[PROMPT]:
Nothing should be output except the lines from the top of the material below through the line that contains "- Gates: four", each exactly as written.

═════ INFORMATION SUPPLIED ═════

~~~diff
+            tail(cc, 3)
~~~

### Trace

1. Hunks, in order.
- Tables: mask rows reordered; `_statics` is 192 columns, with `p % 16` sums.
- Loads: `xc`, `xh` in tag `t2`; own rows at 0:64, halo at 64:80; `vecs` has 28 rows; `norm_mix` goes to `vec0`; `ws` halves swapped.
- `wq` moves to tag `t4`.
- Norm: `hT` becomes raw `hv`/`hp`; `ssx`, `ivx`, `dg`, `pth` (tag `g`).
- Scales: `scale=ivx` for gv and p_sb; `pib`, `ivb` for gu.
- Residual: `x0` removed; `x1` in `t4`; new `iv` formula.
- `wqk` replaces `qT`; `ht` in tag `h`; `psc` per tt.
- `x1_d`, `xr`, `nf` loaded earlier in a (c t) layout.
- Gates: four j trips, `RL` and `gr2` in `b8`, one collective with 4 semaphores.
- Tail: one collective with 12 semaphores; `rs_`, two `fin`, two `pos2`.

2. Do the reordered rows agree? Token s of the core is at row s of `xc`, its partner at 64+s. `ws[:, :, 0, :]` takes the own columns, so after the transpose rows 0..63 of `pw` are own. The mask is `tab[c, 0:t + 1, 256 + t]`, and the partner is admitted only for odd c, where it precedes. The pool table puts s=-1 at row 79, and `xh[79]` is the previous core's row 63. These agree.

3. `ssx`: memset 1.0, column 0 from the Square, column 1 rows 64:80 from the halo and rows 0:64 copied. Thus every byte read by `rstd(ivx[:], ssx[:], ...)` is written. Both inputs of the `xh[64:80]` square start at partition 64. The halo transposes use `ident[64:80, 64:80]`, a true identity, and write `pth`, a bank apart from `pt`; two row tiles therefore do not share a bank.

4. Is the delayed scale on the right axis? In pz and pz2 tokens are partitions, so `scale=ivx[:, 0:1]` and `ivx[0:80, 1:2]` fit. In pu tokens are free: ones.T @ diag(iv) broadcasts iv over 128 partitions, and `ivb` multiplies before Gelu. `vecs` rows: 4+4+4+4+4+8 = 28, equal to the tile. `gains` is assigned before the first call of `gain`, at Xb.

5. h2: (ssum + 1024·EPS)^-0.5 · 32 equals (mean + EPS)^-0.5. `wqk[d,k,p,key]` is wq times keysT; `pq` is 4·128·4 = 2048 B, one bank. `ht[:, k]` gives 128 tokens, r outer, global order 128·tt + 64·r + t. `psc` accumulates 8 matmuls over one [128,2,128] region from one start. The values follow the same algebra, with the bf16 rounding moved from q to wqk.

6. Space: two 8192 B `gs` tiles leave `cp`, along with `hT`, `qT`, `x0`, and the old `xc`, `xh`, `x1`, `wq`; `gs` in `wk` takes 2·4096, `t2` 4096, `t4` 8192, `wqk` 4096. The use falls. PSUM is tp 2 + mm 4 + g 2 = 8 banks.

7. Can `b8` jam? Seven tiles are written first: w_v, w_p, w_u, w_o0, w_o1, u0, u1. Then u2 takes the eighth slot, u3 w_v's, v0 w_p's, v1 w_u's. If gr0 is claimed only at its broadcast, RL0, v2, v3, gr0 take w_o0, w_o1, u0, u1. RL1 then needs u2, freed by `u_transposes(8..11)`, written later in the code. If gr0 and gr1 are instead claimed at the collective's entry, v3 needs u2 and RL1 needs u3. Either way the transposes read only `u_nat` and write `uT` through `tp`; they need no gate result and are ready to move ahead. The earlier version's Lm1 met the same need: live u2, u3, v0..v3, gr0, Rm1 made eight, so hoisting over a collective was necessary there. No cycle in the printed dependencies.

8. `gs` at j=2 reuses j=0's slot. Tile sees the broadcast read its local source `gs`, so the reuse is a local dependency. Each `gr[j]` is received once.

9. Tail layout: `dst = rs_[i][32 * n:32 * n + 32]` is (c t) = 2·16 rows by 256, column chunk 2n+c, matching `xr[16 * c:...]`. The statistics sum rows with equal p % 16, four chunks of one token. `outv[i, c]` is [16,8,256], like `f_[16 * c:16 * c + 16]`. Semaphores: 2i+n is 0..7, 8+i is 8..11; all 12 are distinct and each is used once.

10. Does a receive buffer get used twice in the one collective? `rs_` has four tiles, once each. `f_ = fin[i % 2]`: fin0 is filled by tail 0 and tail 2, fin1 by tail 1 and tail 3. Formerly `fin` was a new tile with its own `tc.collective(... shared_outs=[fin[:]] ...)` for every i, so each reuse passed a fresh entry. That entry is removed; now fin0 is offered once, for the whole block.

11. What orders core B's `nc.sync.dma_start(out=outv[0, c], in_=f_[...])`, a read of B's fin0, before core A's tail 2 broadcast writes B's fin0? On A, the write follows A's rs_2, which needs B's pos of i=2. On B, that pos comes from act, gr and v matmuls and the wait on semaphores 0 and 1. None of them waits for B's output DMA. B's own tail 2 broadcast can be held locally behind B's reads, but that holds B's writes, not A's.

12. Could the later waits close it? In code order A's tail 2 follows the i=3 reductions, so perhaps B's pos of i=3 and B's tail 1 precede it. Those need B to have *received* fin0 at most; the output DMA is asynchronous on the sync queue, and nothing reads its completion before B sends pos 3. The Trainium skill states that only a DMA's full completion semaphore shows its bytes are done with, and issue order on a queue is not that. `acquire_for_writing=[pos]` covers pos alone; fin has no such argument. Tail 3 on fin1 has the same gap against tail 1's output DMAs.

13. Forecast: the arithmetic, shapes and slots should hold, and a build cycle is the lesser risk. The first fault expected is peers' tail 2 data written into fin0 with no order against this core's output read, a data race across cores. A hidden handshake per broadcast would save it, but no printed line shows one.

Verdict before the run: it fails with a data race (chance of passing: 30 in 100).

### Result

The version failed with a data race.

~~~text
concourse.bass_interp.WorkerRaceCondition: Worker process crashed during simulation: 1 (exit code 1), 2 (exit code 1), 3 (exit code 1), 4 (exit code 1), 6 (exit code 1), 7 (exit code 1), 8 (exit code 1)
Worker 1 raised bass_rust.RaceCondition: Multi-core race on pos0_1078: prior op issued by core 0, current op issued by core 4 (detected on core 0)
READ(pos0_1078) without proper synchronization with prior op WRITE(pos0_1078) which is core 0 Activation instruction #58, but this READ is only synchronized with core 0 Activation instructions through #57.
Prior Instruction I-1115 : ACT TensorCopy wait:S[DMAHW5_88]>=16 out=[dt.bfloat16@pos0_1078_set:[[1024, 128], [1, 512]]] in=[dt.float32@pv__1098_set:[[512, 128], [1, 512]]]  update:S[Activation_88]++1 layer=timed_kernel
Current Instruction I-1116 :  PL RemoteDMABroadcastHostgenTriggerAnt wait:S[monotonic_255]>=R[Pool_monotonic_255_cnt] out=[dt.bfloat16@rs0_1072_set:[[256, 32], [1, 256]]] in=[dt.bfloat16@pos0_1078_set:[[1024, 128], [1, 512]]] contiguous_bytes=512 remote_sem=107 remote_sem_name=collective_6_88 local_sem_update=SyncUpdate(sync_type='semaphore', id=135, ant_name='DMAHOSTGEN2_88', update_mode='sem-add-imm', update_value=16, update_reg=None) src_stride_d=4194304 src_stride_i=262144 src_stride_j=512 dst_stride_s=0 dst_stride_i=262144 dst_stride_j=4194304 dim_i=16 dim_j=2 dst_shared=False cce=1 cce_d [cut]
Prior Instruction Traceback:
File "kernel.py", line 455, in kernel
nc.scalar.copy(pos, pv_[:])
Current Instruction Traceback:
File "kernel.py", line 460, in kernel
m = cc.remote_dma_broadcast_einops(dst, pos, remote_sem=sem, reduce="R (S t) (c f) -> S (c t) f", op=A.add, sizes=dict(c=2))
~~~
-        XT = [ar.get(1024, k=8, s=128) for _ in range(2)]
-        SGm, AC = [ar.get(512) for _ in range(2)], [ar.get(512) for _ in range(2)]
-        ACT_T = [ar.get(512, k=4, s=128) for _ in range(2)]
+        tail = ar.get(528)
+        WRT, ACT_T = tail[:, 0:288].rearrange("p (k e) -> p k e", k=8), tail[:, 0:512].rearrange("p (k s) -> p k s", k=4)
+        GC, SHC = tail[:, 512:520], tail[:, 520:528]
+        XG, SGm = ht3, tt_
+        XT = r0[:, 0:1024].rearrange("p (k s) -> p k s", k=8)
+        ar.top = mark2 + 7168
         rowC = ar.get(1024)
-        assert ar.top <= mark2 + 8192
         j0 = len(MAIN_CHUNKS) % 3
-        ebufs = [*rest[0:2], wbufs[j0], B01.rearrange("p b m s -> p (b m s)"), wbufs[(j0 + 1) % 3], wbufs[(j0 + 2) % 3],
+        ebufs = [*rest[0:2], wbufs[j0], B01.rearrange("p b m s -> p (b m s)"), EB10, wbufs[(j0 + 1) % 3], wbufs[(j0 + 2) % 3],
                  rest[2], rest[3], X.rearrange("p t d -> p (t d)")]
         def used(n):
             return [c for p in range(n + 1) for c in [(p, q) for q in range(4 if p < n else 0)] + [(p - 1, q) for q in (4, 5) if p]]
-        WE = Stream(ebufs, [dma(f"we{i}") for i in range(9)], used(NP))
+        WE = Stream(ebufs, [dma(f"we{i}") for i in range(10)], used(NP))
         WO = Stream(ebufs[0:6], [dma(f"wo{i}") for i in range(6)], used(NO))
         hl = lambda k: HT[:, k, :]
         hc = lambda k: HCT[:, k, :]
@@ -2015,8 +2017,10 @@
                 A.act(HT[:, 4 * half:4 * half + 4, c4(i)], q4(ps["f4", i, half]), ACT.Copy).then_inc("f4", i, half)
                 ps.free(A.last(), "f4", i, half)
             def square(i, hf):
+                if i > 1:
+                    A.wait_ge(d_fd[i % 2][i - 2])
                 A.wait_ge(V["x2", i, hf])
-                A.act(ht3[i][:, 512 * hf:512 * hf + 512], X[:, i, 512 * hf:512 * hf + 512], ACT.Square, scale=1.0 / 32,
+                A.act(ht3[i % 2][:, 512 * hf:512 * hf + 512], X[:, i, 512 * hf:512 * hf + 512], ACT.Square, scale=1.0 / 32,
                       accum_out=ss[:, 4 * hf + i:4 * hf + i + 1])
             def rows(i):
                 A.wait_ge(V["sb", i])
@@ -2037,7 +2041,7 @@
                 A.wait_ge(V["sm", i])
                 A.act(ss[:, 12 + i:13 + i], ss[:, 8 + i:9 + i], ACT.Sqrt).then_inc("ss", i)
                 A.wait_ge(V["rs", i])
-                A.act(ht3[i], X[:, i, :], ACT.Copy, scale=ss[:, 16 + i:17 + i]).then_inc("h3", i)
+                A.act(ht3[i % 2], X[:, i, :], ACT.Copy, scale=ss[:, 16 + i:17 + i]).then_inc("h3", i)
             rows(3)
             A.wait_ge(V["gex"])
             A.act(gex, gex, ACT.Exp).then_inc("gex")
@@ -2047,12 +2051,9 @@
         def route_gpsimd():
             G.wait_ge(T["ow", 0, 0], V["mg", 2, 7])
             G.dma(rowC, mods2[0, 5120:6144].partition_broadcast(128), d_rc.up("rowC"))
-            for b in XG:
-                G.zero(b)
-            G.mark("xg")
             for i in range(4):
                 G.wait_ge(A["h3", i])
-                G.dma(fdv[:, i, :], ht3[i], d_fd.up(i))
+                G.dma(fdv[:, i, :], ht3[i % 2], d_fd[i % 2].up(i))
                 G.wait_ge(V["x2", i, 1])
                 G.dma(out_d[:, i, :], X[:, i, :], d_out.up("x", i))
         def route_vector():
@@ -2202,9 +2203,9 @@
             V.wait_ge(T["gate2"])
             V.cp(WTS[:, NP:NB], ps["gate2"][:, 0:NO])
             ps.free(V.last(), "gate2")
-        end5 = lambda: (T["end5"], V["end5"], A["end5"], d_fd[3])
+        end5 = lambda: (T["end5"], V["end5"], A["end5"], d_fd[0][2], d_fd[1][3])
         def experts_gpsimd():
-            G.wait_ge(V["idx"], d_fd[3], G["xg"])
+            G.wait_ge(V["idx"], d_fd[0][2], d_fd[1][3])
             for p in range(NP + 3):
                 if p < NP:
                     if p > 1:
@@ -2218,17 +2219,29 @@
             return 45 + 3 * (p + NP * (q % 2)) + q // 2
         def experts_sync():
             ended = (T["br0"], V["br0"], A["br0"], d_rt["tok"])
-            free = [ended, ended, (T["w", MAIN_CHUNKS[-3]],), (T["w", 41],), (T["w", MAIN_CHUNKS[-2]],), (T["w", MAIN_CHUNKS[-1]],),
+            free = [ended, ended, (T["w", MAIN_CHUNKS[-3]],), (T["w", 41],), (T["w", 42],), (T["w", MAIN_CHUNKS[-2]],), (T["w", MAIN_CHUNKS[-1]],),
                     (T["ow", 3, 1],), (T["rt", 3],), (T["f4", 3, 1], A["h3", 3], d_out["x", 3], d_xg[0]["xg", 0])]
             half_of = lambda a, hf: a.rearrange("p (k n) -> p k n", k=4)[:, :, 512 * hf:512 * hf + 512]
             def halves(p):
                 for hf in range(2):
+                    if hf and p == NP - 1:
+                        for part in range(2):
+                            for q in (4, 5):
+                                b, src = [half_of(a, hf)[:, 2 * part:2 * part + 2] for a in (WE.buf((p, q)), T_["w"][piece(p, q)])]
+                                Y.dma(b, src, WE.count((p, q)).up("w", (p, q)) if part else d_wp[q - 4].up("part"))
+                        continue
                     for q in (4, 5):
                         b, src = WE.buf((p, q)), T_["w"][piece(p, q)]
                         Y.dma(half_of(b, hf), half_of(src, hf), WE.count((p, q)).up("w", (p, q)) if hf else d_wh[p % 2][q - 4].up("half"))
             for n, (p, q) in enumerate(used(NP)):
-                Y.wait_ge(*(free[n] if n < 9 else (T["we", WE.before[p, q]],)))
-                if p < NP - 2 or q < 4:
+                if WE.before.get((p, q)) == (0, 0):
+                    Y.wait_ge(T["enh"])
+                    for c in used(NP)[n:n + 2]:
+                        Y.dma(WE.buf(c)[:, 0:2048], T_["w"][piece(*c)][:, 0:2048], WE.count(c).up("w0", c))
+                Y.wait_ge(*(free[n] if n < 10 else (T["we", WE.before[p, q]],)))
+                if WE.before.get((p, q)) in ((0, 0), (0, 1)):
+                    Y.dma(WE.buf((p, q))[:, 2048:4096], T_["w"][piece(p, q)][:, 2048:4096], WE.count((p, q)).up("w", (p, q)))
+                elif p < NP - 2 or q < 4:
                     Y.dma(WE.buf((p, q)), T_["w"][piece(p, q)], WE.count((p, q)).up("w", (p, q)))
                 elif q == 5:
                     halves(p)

═════

[ANSWER BOX]:
~~~diff
+            tail(cc, 3)
~~~

### Trace

1. Hunks, in order.
- Tables: mask rows reordered; `_statics` is 192 columns, with `p % 16` sums.
- Loads: `xc`, `xh` in tag `t2`; own rows at 0:64, halo at 64:80; `vecs` has 28 rows; `norm_mix` goes to `vec0`; `ws` halves swapped.
- `wq` moves to tag `t4`.
- Norm: `hT` becomes raw `hv`/`hp`; `ssx`, `ivx`, `dg`, `pth` (tag `g`).
- Scales: `scale=ivx` for gv and p_sb; `pib`, `ivb` for gu.
- Residual: `x0` removed; `x1` in `t4`; new `iv` formula.
- `wqk` replaces `qT`; `ht` in tag `h`; `psc` per tt.
- `x1_d`, `xr`, `nf` loaded earlier in a (c t) layout.
- Gates: four j trips, `RL` and `gr2` in `b8`, one collective with 4 semaphores.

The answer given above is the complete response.